__Task__.
Here are the records. Write out exactly the lines between the one holding "A slot is released" and the one holding "12. Remaining places.", inclusive.

__Excerpted data__.

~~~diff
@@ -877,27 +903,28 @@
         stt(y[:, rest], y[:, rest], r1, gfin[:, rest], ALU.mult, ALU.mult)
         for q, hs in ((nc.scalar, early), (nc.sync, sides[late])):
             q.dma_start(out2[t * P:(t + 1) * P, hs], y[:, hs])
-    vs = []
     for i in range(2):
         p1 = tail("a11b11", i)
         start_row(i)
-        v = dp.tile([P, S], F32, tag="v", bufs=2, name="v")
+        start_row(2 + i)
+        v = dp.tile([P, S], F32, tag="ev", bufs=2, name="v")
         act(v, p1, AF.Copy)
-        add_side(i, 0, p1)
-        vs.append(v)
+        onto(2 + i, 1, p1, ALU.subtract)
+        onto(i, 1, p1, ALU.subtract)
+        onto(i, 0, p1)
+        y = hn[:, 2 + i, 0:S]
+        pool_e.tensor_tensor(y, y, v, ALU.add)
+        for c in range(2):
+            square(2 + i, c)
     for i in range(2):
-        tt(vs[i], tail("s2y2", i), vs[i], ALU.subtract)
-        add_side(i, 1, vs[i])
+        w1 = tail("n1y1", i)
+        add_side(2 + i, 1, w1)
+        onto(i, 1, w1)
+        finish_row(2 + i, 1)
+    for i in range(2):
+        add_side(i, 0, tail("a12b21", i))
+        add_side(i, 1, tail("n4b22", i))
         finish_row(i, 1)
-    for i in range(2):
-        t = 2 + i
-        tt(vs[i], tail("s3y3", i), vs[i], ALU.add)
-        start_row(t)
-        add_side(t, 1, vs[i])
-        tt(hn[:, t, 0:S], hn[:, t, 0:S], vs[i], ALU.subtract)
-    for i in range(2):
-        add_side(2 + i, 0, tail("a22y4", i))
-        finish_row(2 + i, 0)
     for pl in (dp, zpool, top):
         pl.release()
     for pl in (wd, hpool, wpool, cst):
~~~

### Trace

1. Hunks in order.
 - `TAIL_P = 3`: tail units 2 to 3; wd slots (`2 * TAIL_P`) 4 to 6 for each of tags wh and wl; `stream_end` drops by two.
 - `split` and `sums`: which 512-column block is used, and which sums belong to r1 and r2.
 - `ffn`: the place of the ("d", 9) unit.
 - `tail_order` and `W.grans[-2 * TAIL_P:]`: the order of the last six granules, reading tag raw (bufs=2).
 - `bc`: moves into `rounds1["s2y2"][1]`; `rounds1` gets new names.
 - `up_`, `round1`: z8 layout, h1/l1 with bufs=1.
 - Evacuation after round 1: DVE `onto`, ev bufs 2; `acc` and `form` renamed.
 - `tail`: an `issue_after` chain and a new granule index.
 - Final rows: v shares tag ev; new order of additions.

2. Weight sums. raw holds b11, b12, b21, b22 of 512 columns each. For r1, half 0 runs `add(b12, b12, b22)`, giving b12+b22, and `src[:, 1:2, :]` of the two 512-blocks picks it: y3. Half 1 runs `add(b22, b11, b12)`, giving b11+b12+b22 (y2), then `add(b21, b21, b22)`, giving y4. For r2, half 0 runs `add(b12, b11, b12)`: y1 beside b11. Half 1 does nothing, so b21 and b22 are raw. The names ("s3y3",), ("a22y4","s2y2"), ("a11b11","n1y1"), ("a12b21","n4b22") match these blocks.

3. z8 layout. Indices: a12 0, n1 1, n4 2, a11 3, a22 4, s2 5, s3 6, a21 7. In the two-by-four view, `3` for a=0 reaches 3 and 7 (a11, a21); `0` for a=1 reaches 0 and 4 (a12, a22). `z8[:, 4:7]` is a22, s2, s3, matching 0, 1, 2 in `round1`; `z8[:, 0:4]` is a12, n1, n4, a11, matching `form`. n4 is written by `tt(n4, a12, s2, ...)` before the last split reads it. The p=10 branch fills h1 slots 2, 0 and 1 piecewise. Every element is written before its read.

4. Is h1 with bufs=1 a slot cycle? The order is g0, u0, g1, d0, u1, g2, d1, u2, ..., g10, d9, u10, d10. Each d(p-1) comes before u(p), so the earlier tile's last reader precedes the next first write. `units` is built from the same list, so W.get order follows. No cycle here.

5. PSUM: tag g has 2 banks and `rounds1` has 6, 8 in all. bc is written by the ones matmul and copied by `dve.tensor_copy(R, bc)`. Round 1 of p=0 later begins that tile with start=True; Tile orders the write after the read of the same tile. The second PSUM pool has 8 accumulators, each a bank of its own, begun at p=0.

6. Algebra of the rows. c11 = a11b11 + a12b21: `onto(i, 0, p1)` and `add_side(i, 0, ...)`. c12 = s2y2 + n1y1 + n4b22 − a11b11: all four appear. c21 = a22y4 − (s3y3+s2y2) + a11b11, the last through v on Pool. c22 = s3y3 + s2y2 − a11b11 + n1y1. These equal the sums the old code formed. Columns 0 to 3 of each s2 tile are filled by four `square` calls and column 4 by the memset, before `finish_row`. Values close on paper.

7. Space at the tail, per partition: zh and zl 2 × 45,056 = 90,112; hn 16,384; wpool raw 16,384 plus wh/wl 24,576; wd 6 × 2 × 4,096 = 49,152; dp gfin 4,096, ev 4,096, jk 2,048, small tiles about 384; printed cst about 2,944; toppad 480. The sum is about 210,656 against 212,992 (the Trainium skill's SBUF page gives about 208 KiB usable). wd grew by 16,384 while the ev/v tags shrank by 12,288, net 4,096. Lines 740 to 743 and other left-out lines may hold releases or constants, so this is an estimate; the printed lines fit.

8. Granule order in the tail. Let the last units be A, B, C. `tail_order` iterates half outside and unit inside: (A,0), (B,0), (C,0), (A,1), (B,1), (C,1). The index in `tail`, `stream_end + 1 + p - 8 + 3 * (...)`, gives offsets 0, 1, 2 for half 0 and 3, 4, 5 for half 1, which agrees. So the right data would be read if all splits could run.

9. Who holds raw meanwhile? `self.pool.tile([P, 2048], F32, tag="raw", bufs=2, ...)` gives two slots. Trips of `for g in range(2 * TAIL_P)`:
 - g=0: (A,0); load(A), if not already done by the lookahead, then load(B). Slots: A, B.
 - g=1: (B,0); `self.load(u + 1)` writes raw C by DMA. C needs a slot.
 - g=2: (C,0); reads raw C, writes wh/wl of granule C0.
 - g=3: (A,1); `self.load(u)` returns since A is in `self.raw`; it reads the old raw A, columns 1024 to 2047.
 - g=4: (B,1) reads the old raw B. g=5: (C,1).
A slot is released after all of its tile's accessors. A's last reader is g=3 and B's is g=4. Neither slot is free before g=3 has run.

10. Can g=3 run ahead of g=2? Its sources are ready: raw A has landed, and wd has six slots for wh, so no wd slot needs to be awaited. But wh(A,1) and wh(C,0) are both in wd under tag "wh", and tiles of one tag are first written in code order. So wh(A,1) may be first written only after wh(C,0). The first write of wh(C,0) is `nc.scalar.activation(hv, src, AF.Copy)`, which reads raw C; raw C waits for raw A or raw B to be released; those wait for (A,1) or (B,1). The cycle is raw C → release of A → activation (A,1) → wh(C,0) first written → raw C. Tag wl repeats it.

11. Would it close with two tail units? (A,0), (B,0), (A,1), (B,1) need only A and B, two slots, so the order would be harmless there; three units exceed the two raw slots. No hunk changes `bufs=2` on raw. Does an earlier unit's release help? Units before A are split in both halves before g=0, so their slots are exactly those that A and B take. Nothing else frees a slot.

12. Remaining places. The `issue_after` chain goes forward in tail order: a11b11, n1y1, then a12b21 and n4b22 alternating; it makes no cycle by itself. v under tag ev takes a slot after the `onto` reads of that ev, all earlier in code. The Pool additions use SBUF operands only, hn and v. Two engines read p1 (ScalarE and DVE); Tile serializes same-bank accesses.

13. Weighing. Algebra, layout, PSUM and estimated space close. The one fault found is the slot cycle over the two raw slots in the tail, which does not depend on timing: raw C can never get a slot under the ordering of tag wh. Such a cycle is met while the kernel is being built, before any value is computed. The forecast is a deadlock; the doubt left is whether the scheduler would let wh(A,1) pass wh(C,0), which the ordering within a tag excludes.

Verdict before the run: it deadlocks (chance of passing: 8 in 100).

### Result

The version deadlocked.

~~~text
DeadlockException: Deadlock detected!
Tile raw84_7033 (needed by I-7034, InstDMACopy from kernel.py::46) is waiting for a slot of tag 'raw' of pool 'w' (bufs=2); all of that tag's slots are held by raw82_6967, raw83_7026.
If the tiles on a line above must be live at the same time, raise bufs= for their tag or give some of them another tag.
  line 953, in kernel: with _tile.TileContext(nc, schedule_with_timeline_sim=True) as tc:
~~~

__Response to the exercise__.
A slot is released after all of its tile's accessors. A's last reader is g=3 and B's is g=4. Neither slot is free before g=3 has run.

10. Can g=3 run ahead of g=2? Its sources are ready: raw A has landed, and wd has six slots for wh, so no wd slot needs to be awaited. But wh(A,1) and wh(C,0) are both in wd under tag "wh", and tiles of one tag are first written in code order. So wh(A,1) may be first written only after wh(C,0). The first write of wh(C,0) is `nc.scalar.activation(hv, src, AF.Copy)`, which reads raw C; raw C waits for raw A or raw B to be released; those wait for (A,1) or (B,1). The cycle is raw C → release of A → activation (A,1) → wh(C,0) first written → raw C. Tag wl repeats it.

11. Would it close with two tail units? (A,0), (B,0), (A,1), (B,1) need only A and B, two slots, so the order would be harmless there; three units exceed the two raw slots. No hunk changes `bufs=2` on raw. Does an earlier unit's release help? Units before A are split in both halves before g=0, so their slots are exactly those that A and B take. Nothing else frees a slot.

12. Remaining places. The `issue_after` chain goes forward in tail order: a11b11, n1y1, then a12b21 and n4b22 alternating; it makes no cycle by itself. v under tag ev takes a slot after the `onto` reads of that ev, all earlier in code. The Pool additions use SBUF operands only, hn and v. Two engines read p1 (ScalarE and DVE); Tile serializes same-bank accesses.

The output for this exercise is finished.